— ACTIVITY —
Starting with the first line of the data that follows, transcribe every line verbatim until the line containing "SSD_CHUNK = 128" has been transcribed.

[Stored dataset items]
----------------
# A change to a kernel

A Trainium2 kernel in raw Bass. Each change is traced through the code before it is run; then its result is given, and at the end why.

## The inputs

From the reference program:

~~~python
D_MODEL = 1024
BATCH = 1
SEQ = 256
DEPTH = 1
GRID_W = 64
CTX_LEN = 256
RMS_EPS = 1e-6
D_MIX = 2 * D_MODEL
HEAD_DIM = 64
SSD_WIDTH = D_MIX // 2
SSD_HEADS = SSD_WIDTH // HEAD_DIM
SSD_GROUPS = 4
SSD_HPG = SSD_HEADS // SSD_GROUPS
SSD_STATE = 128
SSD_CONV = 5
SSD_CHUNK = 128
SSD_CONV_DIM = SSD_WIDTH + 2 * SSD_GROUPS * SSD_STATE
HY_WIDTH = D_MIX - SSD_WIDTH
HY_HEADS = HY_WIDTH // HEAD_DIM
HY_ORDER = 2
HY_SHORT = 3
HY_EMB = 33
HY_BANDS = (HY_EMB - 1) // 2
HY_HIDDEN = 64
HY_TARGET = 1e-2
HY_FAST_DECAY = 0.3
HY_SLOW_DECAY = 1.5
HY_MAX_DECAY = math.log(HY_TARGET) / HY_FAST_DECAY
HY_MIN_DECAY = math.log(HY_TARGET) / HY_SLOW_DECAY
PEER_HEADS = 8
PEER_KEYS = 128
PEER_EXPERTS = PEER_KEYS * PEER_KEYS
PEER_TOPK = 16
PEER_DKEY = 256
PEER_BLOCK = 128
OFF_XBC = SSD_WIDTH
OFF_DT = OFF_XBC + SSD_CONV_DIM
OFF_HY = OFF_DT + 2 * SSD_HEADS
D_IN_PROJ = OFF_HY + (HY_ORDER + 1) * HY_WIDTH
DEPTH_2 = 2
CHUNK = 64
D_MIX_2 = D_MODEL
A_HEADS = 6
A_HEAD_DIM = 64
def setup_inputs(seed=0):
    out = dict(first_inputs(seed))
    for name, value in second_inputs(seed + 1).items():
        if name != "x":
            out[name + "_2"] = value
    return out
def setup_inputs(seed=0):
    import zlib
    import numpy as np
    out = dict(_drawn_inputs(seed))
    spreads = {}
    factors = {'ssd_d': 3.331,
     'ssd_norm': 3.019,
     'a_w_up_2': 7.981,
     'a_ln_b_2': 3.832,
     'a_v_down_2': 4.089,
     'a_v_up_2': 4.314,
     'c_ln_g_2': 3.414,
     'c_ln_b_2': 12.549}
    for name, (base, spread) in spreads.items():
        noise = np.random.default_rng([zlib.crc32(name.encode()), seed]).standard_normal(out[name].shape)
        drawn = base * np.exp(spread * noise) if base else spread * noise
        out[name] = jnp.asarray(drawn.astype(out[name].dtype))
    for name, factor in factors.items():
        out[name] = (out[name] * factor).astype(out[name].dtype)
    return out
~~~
----------------
— COMPLETED EXERCISE —
# A change to a kernel

A Trainium2 kernel in raw Bass. Each change is traced through the code before it is run; then its result is given, and at the end why.

## The inputs

From the reference program:

~~~python
D_MODEL = 1024
BATCH = 1
SEQ = 256
DEPTH = 1
GRID_W = 64
CTX_LEN = 256
RMS_EPS = 1e-6
D_MIX = 2 * D_MODEL
HEAD_DIM = 64
SSD_WIDTH = D_MIX // 2
SSD_HEADS = SSD_WIDTH // HEAD_DIM
SSD_GROUPS = 4
SSD_HPG = SSD_HEADS // SSD_GROUPS
SSD_STATE = 128
SSD_CONV = 5
SSD_CHUNK = 128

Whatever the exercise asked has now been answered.